== Segment start ==

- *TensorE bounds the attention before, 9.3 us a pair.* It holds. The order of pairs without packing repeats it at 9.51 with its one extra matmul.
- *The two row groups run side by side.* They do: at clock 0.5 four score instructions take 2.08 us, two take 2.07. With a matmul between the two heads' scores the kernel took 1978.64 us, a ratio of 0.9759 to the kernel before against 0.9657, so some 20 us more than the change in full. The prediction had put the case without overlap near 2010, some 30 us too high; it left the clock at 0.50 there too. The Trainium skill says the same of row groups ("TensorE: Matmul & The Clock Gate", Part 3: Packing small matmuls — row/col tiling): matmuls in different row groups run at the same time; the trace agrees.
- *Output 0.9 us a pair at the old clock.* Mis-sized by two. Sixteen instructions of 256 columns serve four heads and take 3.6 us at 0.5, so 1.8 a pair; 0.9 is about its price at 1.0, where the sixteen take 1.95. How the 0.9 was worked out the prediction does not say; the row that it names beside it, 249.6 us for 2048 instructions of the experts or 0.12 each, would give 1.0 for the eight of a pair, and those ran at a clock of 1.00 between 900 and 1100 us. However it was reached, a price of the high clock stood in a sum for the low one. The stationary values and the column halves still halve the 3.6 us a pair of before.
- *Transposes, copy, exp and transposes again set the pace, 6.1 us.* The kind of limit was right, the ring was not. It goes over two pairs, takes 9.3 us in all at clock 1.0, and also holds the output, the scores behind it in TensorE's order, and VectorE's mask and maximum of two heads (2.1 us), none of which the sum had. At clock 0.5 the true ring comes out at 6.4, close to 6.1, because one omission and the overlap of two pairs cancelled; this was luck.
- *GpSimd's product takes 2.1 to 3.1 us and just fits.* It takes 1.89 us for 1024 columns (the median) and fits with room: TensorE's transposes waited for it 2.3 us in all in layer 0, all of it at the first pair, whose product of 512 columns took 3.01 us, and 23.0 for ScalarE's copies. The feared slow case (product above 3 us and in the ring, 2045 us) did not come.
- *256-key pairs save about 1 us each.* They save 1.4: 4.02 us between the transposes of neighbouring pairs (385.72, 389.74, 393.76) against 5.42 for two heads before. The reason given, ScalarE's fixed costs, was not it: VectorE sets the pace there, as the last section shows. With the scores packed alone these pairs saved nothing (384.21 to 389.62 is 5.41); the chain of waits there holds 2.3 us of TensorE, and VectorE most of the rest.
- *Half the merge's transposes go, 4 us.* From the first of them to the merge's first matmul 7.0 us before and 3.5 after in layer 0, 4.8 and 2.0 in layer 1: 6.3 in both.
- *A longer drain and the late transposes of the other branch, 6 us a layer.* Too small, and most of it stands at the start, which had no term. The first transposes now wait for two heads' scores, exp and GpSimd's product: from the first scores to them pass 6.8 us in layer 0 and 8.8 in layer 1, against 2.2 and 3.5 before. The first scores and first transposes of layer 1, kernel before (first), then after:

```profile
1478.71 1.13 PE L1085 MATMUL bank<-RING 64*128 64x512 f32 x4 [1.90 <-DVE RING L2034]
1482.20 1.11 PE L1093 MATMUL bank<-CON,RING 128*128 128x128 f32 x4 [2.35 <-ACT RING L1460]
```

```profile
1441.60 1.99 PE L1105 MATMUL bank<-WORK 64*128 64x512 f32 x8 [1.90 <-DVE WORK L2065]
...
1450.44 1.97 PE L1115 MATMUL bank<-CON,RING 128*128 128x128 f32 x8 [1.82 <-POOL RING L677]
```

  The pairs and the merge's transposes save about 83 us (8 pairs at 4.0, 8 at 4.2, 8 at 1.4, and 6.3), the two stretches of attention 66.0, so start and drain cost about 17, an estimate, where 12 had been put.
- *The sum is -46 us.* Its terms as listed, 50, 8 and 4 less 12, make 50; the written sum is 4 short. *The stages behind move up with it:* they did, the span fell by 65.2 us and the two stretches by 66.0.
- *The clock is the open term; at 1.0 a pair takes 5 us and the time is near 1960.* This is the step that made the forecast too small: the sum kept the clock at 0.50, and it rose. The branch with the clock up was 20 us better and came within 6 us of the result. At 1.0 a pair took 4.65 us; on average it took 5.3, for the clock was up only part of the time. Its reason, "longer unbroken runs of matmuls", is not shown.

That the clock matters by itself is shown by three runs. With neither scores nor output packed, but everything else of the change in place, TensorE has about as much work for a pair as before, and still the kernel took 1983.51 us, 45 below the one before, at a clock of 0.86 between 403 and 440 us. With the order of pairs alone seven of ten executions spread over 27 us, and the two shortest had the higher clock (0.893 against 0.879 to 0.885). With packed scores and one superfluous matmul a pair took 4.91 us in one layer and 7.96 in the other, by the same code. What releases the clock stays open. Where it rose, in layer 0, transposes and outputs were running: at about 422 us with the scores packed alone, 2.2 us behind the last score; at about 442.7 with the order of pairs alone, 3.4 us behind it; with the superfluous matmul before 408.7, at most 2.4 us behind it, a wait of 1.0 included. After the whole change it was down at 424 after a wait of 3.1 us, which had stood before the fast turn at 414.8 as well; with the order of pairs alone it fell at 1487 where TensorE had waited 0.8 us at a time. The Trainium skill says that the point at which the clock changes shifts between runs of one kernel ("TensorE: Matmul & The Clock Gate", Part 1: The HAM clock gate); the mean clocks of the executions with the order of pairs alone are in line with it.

== Segment end ==

EXERCISE AIM
Please reproduce the material above exactly, line by line.

ANSWER FOR THIS EXERCISE
- *TensorE bounds the attention before, 9.3 us a pair.* It holds. The order of pairs without packing repeats it at 9.51 with its one extra matmul.
- *The two row groups run side by side.* They do: at clock 0.5 four score instructions take 2.08 us, two take 2.07. With a matmul between the two heads' scores the kernel took 1978.64 us, a ratio of 0.9759 to the kernel before against 0.9657, so some 20 us more than the change in full. The prediction had put the case without overlap near 2010, some 30 us too high; it left the clock at 0.50 there too. The Trainium skill says the same of row groups ("TensorE: Matmul & The Clock Gate", Part 3: Packing small matmuls — row/col tiling): matmuls in different row groups run at the same time; the trace agrees.
- *Output 0.9 us a pair at the old clock.* Mis-sized by two. Sixteen instructions of 256 columns serve four heads and take 3.6 us at 0.5, so 1.8 a pair; 0.9 is about its price at 1.0, where the sixteen take 1.95. How the 0.9 was worked out the prediction does not say; the row that it names beside it, 249.6 us for 2048 instructions of the experts or 0.12 each, would give 1.0 for the eight of a pair, and those ran at a clock of 1.00 between 900 and 1100 us. However it was reached, a price of the high clock stood in a sum for the low one. The stationary values and the column halves still halve the 3.6 us a pair of before.
- *Transposes, copy, exp and transposes again set the pace, 6.1 us.* The kind of limit was right, the ring was not. It goes over two pairs, takes 9.3 us in all at clock 1.0, and also holds the output, the scores behind it in TensorE's order, and VectorE's mask and maximum of two heads (2.1 us), none of which the sum had. At clock 0.5 the true ring comes out at 6.4, close to 6.1, because one omission and the overlap of two pairs cancelled; this was luck.
- *GpSimd's product takes 2.1 to 3.1 us and just fits.* It takes 1.89 us for 1024 columns (the median) and fits with room: TensorE's transposes waited for it 2.3 us in all in layer 0, all of it at the first pair, whose product of 512 columns took 3.01 us, and 23.0 for ScalarE's copies. The feared slow case (product above 3 us and in the ring, 2045 us) did not come.
- *256-key pairs save about 1 us each.* They save 1.4: 4.02 us between the transposes of neighbouring pairs (385.72, 389.74, 393.76) against 5.42 for two heads before. The reason given, ScalarE's fixed costs, was not it: VectorE sets the pace there, as the last section shows. With the scores packed alone these pairs saved nothing (384.21 to 389.62 is 5.41); the chain of waits there holds 2.3 us of TensorE, and VectorE most of the rest.
- *Half the merge's transposes go, 4 us.* From the first of them to the merge's first matmul 7.0 us before and 3.5 after in layer 0, 4.8 and 2.0 in layer 1: 6.3 in both.
- *A longer drain and the late transposes of the other branch, 6 us a layer.* Too small, and most of it stands at the start, which had no term. The first transposes now wait for two heads' scores, exp and GpSimd's product: from the first scores to them pass 6.8 us in layer 0 and 8.8 in layer 1, against 2.2 and 3.5 before. The first scores and first transposes of layer 1, kernel before (first), then after:

```profile
1478.71 1.13 PE L1085 MATMUL bank<-RING 64*128 64x512 f32 x4 [1.90 <-DVE RING L2034]
1482.20 1.11 PE L1093 MATMUL bank<-CON,RING 128*128 128x128 f32 x4 [2.35 <-ACT RING L1460]
```

```profile
1441.60 1.99 PE L1105 MATMUL bank<-WORK 64*128 64x512 f32 x8 [1.90 <-DVE WORK L2065]
...
1450.44 1.97 PE L1115 MATMUL bank<-CON,RING 128*128 128x128 f32 x8 [1.82 <-POOL RING L677]
```

  The pairs and the merge's transposes save about 83 us (8 pairs at 4.0, 8 at 4.2, 8 at 1.4, and 6.3), the two stretches of attention 66.0, so start and drain cost about 17, an estimate, where 12 had been put.
- *The sum is -46 us.* Its terms as listed, 50, 8 and 4 less 12, make 50; the written sum is 4 short. *The stages behind move up with it:* they did, the span fell by 65.2 us and the two stretches by 66.0.
- *The clock is the open term; at 1.0 a pair takes 5 us and the time is near 1960.* This is the step that made the forecast too small: the sum kept the clock at 0.50, and it rose. The branch with the clock up was 20 us better and came within 6 us of the result. At 1.0 a pair took 4.65 us; on average it took 5.3, for the clock was up only part of the time. Its reason, "longer unbroken runs of matmuls", is not shown.

That the clock matters by itself is shown by three runs. With neither scores nor output packed, but everything else of the change in place, TensorE has about as much work for a pair as before, and still the kernel took 1983.51 us, 45 below the one before, at a clock of 0.86 between 403 and 440 us. With the order of pairs alone seven of ten executions spread over 27 us, and the two shortest had the higher clock (0.893 against 0.879 to 0.885). With packed scores and one superfluous matmul a pair took 4.91 us in one layer and 7.96 in the other, by the same code. What releases the clock stays open. Where it rose, in layer 0, transposes and outputs were running: at about 422 us with the scores packed alone, 2.2 us behind the last score; at about 442.7 with the order of pairs alone, 3.4 us behind it; with the superfluous matmul before 408.7, at most 2.4 us behind it, a wait of 1.0 included. After the whole change it was down at 424 after a wait of 3.1 us, which had stood before the fast turn at 414.8 as well; with the order of pairs alone it fell at 1487 where TensorE had waited 0.8 us at a time. The Trainium skill says that the point at which the clock changes shifts between runs of one kernel ("TensorE: Matmul & The Clock Gate", Part 1: The HAM clock gate); the mean clocks of the executions with the order of pairs alone are in line with it.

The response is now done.